Among the entries below, find the lines holding "halves" and copy them.
(Beginning of DATASET EXTRACT)
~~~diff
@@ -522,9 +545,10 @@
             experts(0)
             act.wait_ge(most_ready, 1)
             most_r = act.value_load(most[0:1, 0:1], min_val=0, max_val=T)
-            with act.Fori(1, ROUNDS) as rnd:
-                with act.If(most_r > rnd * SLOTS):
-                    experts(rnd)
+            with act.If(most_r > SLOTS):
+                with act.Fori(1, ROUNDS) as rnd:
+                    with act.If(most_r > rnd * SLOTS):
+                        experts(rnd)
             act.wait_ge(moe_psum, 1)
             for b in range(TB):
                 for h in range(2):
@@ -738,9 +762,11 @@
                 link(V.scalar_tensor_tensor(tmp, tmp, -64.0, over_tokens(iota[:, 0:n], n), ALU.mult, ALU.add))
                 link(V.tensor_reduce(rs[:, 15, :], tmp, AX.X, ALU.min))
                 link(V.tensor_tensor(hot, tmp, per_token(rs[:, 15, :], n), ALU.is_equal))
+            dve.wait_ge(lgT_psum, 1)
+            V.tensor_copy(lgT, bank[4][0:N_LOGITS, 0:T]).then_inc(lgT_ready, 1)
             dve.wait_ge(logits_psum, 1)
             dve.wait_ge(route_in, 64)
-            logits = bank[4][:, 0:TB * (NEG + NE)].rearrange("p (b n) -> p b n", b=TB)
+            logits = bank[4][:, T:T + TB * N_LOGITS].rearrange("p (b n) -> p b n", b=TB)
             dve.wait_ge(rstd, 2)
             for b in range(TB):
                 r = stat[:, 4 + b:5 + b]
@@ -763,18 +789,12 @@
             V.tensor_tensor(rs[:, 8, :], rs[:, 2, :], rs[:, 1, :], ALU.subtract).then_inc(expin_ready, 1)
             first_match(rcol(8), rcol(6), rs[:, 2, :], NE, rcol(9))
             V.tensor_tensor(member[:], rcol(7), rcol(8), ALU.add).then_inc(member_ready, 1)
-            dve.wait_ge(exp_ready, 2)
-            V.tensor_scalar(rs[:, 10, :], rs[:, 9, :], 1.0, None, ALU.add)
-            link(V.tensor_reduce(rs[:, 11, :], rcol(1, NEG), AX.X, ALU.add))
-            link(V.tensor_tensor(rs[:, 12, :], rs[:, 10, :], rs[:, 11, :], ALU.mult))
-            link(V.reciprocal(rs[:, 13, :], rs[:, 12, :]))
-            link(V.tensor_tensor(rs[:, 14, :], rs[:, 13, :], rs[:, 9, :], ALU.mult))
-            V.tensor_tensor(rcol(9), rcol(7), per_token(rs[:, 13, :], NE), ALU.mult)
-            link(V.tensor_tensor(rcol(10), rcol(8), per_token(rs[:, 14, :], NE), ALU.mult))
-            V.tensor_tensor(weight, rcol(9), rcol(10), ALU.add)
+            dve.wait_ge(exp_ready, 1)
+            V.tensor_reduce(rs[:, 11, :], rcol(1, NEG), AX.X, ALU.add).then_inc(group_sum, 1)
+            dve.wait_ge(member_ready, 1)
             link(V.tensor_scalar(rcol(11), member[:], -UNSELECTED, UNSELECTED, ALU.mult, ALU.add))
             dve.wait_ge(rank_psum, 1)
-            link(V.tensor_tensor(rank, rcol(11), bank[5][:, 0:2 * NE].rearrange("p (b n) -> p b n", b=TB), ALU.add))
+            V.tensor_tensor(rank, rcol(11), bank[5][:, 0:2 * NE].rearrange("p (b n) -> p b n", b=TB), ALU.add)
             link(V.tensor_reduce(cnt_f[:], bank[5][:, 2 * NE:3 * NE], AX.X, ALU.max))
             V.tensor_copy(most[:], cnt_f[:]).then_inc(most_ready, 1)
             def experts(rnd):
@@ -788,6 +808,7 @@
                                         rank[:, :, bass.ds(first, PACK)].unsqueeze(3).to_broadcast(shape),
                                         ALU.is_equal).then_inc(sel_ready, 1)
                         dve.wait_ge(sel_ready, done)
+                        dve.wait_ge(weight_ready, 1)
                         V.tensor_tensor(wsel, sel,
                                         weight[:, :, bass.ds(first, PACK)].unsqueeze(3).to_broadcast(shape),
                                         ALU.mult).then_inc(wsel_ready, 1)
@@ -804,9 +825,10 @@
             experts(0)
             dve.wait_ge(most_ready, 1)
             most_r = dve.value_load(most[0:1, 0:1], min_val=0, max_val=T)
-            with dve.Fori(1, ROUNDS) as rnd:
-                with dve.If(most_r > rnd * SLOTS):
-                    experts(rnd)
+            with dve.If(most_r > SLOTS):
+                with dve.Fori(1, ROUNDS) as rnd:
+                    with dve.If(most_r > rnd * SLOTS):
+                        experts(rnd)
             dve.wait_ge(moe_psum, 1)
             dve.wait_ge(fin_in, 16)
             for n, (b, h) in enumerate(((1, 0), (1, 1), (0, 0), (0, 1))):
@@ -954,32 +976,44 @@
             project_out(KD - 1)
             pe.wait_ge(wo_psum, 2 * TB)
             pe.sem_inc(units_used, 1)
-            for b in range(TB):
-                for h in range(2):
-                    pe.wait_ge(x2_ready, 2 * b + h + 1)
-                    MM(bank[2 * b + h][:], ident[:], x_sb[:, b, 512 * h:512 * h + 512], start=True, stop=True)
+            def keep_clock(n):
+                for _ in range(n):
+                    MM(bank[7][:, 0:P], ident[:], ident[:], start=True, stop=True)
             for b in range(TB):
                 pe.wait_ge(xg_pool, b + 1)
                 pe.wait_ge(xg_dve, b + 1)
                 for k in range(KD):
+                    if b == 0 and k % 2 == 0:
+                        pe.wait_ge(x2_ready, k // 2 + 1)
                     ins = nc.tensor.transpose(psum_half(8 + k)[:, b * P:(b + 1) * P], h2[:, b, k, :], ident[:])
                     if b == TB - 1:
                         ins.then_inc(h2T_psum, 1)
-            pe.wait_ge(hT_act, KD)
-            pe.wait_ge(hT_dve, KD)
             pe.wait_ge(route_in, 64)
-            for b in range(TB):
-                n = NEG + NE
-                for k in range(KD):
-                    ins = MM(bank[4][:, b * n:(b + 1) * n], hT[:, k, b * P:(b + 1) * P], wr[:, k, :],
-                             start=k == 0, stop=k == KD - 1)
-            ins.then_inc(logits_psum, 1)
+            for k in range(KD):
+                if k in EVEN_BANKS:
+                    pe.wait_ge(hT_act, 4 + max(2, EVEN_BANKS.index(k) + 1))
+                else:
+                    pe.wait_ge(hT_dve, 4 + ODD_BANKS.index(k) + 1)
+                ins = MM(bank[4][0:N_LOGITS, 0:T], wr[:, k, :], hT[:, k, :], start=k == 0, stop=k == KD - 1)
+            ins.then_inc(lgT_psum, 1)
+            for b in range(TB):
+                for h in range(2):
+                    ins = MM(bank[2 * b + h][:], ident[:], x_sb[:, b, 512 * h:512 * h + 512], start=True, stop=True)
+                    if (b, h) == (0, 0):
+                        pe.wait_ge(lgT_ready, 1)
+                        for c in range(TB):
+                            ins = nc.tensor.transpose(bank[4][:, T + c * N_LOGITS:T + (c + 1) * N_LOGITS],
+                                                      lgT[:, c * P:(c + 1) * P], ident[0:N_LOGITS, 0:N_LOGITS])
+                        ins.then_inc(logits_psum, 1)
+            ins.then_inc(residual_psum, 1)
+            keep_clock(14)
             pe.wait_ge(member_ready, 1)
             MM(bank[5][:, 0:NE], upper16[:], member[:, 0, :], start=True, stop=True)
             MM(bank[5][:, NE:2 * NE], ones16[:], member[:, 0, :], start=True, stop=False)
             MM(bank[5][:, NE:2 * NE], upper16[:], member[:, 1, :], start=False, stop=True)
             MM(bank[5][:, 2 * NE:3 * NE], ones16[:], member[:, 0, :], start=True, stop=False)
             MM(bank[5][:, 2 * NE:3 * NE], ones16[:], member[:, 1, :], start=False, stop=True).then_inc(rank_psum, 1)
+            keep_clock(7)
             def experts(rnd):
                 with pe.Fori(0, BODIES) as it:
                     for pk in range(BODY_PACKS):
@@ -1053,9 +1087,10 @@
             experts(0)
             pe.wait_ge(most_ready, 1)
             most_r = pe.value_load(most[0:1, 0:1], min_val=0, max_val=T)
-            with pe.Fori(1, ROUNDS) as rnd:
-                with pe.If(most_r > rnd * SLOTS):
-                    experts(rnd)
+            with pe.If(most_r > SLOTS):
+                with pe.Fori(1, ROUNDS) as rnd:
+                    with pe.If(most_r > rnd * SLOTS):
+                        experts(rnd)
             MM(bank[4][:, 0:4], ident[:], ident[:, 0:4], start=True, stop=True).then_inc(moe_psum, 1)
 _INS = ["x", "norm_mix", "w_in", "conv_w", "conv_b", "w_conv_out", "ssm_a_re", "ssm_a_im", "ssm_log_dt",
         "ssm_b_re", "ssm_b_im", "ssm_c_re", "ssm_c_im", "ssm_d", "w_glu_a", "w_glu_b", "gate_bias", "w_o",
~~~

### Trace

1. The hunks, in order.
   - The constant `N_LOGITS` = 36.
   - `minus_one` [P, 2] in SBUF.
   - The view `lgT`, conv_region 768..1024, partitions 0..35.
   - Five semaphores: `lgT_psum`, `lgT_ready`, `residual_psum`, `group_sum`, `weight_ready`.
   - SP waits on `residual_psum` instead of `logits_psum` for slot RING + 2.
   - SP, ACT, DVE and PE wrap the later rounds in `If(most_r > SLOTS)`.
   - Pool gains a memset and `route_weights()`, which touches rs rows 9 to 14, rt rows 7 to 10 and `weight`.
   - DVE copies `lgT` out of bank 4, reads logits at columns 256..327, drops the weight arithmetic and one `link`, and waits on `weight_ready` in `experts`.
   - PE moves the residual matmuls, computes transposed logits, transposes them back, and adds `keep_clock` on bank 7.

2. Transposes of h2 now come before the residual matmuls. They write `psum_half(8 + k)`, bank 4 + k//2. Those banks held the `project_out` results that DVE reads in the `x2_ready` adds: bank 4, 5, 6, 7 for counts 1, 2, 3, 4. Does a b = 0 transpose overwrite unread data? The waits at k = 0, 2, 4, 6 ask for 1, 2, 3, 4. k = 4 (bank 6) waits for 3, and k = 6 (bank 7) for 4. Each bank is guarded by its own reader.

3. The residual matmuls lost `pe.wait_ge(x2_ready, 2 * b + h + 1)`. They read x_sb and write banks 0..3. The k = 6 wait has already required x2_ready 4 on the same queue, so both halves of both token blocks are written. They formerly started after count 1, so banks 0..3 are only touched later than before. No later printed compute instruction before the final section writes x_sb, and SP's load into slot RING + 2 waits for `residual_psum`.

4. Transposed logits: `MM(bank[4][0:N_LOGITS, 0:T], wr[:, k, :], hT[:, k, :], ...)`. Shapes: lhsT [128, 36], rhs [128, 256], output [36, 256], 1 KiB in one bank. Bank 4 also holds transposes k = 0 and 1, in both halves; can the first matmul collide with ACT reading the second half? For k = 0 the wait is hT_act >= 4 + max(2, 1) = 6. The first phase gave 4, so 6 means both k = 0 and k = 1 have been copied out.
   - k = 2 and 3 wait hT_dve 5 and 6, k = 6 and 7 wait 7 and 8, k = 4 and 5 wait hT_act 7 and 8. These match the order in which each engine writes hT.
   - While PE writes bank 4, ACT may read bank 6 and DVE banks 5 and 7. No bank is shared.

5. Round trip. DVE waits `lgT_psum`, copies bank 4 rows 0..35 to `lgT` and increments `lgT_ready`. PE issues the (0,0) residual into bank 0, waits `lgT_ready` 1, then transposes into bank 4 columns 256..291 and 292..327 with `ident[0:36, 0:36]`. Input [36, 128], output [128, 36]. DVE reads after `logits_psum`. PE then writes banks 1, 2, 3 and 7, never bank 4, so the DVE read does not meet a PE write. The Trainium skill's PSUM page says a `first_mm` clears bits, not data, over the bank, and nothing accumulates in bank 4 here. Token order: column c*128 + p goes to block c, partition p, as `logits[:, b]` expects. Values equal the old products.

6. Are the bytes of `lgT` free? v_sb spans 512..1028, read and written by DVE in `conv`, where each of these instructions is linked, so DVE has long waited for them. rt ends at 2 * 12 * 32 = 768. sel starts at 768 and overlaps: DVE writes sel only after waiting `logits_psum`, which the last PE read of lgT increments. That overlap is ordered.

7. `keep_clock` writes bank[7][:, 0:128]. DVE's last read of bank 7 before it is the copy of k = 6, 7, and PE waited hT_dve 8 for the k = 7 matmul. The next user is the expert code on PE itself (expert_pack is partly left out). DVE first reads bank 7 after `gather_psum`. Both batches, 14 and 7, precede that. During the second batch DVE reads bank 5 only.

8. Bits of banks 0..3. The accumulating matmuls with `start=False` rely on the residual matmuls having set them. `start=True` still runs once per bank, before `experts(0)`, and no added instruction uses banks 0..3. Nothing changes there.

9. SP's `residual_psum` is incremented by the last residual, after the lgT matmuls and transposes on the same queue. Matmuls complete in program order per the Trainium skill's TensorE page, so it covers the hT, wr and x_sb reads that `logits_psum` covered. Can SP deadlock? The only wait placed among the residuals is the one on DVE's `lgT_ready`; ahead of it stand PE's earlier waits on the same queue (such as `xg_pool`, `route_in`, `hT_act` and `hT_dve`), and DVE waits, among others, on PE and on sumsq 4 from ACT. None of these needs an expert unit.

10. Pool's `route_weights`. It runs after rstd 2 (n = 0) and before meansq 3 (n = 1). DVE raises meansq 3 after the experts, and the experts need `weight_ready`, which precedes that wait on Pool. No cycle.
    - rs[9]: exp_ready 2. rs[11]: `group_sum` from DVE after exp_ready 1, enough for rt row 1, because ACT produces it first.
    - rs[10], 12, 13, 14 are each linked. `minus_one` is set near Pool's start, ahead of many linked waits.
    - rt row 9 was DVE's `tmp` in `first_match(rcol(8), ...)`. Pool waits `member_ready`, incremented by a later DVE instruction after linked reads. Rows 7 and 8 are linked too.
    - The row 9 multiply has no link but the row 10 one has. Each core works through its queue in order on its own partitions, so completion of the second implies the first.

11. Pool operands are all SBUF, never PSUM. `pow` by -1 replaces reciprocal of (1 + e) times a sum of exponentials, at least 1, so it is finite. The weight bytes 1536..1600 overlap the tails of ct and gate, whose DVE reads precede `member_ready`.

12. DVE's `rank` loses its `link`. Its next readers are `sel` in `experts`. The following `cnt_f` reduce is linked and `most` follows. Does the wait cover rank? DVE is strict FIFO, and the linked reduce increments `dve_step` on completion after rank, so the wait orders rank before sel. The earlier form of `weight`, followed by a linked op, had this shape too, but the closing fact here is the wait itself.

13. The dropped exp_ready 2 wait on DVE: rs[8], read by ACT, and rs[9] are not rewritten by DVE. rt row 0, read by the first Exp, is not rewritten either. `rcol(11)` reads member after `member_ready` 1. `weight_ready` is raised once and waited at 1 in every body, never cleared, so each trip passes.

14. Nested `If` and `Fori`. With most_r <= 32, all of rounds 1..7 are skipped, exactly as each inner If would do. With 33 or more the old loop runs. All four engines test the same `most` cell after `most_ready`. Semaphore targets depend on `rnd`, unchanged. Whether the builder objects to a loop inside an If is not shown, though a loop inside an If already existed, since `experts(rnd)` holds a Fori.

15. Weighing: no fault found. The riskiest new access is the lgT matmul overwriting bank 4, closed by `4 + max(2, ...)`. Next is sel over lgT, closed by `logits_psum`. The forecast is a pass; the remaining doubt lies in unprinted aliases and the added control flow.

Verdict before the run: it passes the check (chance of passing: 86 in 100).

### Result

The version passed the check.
(End of DATASET EXTRACT)
OUTPUT BELOW —
3. The residual matmuls lost `pe.wait_ge(x2_ready, 2 * b + h + 1)`. They read x_sb and write banks 0..3. The k = 6 wait has already required x2_ready 4 on the same queue, so both halves of both token blocks are written. They formerly started after count 1, so banks 0..3 are only touched later than before. No later printed compute instruction before the final section writes x_sb, and SP's load into slot RING + 2 waits for `residual_psum`.
4. Transposed logits: `MM(bank[4][0:N_LOGITS, 0:T], wr[:, k, :], hT[:, k, :], ...)`. Shapes: lhsT [128, 36], rhs [128, 256], output [36, 256], 1 KiB in one bank. Bank 4 also holds transposes k = 0 and 1, in both halves; can the first matmul collide with ACT reading the second half? For k = 0 the wait is hT_act >= 4 + max(2, 1) = 6. The first phase gave 4, so 6 means both k = 0 and k = 1 have been copied out.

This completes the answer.